— What you are asked to do —
Below are some records; find each line that carries the word "same" and copy it.

____________

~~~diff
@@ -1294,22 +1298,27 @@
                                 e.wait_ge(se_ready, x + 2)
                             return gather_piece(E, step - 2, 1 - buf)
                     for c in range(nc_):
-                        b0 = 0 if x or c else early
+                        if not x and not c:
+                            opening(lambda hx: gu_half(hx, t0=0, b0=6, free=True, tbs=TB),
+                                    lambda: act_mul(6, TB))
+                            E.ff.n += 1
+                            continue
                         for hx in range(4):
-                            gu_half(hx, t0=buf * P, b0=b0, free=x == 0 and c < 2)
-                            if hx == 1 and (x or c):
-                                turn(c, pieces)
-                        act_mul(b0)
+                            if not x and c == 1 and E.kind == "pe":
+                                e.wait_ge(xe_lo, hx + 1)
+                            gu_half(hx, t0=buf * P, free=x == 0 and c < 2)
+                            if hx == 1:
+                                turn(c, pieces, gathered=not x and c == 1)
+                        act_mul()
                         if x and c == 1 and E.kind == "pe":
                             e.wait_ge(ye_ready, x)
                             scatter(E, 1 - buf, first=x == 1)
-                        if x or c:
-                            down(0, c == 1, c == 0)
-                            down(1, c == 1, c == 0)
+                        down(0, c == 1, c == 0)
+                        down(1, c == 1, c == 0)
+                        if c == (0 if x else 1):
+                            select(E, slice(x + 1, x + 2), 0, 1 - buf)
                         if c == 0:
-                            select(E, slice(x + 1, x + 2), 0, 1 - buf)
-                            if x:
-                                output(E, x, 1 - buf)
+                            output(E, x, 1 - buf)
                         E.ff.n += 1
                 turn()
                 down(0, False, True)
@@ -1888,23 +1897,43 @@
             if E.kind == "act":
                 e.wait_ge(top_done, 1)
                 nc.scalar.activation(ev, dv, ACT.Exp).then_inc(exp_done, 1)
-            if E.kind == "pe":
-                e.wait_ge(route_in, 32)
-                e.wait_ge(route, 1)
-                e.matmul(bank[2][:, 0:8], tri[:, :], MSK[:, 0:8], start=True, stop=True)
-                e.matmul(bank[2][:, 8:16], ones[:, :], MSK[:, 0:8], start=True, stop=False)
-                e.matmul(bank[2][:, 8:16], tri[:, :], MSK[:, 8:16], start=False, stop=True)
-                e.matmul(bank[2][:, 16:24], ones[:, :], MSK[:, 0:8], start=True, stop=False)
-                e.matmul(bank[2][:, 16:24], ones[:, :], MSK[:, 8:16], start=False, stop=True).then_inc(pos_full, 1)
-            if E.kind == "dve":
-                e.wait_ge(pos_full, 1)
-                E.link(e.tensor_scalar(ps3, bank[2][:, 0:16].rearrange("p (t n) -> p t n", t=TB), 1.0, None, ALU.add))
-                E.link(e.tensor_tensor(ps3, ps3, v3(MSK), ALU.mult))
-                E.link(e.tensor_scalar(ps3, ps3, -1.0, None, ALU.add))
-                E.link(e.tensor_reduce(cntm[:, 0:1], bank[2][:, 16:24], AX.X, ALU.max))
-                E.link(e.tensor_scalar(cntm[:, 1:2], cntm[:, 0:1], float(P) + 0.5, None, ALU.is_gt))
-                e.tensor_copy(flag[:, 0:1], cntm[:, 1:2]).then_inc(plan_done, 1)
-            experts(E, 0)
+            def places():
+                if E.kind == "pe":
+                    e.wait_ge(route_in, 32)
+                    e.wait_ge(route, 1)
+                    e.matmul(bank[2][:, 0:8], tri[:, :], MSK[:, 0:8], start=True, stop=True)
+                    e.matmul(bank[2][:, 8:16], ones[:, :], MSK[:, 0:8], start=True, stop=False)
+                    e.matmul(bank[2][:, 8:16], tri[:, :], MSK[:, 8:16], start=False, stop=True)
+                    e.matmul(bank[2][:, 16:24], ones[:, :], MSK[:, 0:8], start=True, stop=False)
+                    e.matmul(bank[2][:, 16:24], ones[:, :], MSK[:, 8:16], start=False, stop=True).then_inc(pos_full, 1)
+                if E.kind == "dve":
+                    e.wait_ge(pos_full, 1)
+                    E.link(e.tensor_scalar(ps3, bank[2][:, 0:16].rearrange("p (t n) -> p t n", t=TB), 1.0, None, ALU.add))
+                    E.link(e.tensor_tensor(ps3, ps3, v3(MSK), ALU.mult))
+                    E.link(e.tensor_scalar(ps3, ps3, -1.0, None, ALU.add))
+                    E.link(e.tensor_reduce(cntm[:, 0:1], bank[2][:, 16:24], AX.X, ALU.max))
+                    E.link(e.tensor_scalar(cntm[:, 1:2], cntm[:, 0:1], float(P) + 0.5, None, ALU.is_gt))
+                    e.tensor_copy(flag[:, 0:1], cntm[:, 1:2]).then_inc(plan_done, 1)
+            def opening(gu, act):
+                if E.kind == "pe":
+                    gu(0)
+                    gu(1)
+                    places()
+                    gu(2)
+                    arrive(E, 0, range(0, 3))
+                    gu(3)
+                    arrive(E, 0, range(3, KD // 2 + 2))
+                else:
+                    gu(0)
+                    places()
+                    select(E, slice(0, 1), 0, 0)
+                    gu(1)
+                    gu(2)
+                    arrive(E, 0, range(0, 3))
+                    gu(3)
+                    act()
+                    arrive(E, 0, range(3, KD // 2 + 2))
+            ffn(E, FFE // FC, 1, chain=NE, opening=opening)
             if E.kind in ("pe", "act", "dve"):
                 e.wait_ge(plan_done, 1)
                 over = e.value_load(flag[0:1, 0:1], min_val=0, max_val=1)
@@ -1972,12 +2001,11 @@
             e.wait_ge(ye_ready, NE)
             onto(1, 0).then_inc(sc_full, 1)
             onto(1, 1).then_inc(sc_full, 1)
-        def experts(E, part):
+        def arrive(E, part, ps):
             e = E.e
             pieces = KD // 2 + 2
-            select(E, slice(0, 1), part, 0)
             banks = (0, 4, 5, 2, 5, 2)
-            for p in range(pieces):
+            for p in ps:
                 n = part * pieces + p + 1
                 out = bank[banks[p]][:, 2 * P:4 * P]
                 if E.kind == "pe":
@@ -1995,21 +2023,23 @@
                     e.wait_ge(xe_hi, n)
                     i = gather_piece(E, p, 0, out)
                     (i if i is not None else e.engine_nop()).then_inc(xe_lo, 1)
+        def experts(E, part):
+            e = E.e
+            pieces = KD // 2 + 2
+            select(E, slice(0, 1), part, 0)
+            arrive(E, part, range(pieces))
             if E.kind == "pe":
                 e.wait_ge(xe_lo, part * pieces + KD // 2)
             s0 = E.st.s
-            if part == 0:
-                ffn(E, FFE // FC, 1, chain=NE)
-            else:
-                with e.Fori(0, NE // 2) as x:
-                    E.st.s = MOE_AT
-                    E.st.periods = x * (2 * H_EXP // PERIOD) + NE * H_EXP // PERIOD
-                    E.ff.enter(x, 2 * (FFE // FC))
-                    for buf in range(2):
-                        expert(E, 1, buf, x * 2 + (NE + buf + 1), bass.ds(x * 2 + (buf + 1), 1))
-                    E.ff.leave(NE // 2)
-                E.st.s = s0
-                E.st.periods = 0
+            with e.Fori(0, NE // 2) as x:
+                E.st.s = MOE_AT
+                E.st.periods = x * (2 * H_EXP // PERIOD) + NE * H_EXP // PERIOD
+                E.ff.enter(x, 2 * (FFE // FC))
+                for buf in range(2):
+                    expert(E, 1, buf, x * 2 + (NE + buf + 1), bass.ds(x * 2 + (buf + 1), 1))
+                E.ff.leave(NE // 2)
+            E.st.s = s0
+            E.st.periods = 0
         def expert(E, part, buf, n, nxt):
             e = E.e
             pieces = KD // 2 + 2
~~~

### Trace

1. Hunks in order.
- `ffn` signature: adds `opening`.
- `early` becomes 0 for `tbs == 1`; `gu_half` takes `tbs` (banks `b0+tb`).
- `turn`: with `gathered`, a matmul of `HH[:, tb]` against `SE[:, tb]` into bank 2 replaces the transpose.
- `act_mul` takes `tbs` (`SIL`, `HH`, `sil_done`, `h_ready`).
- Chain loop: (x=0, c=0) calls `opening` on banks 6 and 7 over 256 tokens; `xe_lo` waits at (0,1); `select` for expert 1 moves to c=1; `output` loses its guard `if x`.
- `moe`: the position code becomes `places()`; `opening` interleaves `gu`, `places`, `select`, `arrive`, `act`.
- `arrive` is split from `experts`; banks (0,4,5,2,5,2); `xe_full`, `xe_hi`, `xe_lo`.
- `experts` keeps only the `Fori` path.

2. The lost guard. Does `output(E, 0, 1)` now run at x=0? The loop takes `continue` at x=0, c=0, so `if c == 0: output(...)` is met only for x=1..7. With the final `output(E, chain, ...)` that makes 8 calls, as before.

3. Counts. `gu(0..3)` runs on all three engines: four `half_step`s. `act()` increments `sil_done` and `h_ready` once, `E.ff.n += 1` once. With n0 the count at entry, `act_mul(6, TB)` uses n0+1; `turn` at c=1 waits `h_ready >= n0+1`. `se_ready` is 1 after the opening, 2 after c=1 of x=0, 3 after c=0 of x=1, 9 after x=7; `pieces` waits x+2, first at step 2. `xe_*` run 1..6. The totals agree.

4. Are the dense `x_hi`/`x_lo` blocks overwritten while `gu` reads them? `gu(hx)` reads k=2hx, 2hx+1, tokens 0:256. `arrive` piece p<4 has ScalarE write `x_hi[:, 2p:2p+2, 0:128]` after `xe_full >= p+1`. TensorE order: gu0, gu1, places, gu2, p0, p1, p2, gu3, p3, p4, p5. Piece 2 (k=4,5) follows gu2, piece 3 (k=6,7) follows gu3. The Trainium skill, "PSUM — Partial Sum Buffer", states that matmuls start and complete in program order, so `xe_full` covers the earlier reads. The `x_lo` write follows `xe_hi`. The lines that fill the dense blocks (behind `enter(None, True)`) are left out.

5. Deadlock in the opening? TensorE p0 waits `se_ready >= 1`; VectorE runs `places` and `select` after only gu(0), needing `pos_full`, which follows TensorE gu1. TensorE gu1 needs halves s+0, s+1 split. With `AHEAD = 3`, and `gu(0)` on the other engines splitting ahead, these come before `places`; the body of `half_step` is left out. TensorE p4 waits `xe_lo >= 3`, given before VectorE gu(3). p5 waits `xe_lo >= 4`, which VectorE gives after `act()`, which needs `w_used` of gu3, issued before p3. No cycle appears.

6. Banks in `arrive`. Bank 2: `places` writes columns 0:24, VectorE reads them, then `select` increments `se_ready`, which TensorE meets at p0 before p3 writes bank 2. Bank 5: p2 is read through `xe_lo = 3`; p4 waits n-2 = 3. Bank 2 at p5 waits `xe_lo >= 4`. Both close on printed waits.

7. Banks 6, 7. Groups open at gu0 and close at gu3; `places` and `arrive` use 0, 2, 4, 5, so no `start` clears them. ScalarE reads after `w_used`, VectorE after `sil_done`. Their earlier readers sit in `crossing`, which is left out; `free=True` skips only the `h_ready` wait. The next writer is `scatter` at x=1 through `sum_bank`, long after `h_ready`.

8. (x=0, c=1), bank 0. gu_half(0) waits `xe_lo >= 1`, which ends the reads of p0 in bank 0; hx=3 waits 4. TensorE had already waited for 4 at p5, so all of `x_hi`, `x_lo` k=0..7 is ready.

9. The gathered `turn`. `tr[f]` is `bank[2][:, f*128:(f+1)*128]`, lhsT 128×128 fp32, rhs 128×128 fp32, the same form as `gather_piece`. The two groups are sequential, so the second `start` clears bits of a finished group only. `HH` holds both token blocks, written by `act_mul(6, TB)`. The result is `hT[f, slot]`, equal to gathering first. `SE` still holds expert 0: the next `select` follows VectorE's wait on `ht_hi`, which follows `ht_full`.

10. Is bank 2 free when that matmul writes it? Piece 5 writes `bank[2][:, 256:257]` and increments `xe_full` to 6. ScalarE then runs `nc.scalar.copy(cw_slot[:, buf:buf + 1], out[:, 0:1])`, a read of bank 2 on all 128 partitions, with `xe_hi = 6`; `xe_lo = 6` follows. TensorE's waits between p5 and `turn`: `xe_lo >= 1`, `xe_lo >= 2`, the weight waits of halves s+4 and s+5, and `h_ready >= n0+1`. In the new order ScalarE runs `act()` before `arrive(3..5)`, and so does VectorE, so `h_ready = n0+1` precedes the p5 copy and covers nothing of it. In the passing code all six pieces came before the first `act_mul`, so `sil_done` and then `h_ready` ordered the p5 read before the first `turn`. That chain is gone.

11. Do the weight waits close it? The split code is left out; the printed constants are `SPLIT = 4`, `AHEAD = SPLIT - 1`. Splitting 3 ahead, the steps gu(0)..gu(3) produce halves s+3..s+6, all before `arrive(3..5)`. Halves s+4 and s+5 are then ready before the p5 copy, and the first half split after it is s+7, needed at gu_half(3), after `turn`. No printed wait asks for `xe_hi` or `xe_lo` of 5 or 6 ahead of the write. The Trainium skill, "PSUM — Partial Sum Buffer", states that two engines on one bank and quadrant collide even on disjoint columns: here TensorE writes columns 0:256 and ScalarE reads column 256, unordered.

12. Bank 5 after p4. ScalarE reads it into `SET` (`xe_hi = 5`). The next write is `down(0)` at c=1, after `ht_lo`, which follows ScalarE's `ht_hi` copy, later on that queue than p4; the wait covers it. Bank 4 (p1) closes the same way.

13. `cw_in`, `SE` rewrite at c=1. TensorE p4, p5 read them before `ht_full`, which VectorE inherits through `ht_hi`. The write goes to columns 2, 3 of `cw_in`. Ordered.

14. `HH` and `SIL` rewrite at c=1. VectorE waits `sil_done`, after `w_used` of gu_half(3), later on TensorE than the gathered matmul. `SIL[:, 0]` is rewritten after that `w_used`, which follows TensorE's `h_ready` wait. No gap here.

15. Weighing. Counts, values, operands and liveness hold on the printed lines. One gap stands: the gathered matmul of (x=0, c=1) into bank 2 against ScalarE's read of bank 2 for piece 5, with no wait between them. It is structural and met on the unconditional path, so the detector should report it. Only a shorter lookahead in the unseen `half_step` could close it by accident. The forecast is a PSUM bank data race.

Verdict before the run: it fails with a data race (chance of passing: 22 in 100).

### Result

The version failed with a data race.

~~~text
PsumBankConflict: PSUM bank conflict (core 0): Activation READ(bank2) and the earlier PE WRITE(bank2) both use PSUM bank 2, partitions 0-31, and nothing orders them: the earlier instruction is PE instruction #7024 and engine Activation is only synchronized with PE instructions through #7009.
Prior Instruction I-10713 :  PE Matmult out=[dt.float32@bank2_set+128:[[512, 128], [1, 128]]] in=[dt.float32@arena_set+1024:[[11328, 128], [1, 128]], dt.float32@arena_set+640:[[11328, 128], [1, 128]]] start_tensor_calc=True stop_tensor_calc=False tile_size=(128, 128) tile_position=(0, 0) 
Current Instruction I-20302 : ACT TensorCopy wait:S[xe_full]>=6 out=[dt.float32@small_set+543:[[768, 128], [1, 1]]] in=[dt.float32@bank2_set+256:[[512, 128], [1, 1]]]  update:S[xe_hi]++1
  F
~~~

____________

— Task answer —
9. The gathered `turn`. `tr[f]` is `bank[2][:, f*128:(f+1)*128]`, lhsT 128×128 fp32, rhs 128×128 fp32, the same form as `gather_piece`. The two groups are sequential, so the second `start` clears bits of a finished group only. `HH` holds both token blocks, written by `act_mul(6, TB)`. The result is `hT[f, slot]`, equal to gathering first. `SE` still holds expert 0: the next `select` follows VectorE's wait on `ht_hi`, which follows `ht_full`.
12. Bank 5 after p4. ScalarE reads it into `SET` (`xe_hi = 5`). The next write is `down(0)` at c=1, after `ht_lo`, which follows ScalarE's `ht_hi` copy, later on that queue than p4; the wait covers it. Bank 4 (p1) closes the same way.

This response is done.